WHAT YOU WILL DO — For the records that follow, please set down exactly the lines between the one holding "gat_done, xg_first_ready, xg_last_ready" and the one holding "-437,12 +451,9 @@", inclusive, and only those.

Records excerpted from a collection
--- START ---
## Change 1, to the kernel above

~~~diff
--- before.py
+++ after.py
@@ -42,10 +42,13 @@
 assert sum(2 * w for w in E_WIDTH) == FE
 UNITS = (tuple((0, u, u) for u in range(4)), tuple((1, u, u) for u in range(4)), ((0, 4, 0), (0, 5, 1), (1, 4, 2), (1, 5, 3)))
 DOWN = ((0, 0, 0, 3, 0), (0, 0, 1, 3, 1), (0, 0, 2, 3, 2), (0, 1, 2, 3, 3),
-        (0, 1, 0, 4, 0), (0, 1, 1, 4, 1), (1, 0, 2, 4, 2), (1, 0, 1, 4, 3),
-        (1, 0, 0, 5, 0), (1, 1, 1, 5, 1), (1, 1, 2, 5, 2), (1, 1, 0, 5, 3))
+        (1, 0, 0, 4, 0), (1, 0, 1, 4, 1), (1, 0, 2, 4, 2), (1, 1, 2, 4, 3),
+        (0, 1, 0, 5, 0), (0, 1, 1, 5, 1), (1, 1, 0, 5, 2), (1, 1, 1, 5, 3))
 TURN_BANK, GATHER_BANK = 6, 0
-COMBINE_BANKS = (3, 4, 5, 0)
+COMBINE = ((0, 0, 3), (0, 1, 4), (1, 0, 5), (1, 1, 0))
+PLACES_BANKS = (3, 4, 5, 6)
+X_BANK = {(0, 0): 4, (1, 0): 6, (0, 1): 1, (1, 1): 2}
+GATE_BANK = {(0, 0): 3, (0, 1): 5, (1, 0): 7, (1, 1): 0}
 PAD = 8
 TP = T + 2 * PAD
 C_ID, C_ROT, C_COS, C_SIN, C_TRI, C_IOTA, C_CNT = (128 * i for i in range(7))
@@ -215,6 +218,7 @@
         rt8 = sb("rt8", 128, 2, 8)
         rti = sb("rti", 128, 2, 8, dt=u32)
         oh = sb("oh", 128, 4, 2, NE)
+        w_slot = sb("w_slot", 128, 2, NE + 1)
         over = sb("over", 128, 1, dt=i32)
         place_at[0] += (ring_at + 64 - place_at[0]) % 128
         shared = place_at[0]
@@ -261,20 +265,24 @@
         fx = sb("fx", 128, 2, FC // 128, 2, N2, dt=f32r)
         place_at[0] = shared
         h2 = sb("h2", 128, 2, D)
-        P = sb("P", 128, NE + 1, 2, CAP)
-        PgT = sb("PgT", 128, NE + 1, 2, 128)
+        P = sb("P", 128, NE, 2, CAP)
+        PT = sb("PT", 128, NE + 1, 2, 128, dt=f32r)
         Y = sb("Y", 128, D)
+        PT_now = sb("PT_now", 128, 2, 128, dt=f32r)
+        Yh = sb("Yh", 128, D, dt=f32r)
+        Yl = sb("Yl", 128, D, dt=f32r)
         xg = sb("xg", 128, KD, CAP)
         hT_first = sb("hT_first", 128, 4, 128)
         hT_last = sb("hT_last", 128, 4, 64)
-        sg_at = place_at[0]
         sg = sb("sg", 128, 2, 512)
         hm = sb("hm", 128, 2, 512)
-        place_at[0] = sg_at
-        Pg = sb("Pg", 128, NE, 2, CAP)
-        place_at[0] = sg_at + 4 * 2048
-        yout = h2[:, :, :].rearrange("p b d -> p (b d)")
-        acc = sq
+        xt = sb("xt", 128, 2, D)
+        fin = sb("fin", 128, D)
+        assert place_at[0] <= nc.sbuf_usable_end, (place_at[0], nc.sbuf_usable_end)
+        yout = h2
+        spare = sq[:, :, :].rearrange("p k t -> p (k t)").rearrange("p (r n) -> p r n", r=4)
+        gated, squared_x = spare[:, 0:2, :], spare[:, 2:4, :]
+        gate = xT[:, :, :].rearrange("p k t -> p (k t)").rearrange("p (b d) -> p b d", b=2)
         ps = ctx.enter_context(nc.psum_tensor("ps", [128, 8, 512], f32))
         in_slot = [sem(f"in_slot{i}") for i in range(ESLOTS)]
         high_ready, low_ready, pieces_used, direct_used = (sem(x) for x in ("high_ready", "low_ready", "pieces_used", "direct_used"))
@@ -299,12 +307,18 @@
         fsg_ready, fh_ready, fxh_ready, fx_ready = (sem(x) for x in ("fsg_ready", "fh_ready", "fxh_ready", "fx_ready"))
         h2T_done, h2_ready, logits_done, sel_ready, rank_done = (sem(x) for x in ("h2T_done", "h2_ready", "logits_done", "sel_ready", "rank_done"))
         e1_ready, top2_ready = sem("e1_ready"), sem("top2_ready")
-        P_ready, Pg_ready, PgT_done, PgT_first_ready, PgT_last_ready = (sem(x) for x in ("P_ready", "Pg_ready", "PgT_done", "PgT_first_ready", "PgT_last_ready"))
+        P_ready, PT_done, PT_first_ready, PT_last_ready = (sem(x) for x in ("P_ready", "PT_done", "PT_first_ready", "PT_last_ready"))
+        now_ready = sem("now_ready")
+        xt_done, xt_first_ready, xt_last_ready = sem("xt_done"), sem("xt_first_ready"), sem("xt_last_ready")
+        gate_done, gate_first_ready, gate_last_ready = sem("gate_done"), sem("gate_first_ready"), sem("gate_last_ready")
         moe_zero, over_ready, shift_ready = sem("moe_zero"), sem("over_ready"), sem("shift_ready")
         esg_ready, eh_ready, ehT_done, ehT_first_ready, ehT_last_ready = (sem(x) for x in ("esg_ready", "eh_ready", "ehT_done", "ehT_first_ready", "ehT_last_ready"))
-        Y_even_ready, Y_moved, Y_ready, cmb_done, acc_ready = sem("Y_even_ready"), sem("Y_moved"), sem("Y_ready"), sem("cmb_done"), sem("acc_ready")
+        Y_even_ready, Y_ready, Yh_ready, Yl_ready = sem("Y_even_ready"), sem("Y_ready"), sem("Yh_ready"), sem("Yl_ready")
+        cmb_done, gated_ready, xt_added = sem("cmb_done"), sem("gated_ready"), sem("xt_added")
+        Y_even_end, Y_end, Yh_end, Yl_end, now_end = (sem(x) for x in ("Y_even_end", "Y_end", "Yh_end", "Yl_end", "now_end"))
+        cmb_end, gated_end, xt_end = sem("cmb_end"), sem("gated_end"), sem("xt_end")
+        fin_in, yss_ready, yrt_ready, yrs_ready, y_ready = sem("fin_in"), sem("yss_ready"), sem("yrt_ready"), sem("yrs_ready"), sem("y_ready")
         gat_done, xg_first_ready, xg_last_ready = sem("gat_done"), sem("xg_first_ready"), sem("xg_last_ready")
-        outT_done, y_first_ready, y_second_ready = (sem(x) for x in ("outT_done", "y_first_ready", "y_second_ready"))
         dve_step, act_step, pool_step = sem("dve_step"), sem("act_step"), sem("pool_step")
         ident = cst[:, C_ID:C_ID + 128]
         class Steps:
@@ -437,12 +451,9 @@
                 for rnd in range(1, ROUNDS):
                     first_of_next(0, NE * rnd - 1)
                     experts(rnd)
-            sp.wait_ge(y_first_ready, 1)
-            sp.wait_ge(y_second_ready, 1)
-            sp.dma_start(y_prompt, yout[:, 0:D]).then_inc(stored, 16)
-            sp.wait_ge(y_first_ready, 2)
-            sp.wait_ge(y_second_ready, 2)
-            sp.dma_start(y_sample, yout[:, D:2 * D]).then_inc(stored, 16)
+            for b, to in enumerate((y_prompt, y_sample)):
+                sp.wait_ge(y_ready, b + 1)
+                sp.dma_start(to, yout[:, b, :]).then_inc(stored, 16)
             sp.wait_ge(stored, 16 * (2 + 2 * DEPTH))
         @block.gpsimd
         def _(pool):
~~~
--- END ---
RESULT OF THE EXERCISE —
         gat_done, xg_first_ready, xg_last_ready = sem("gat_done"), sem("xg_first_ready"), sem("xg_last_ready")
-        outT_done, y_first_ready, y_second_ready = (sem(x) for x in ("outT_done", "y_first_ready", "y_second_ready"))
         dve_step, act_step, pool_step = sem("dve_step"), sem("act_step"), sem("pool_step")
         ident = cst[:, C_ID:C_ID + 128]
         class Steps:
@@ -437,12 +451,9 @@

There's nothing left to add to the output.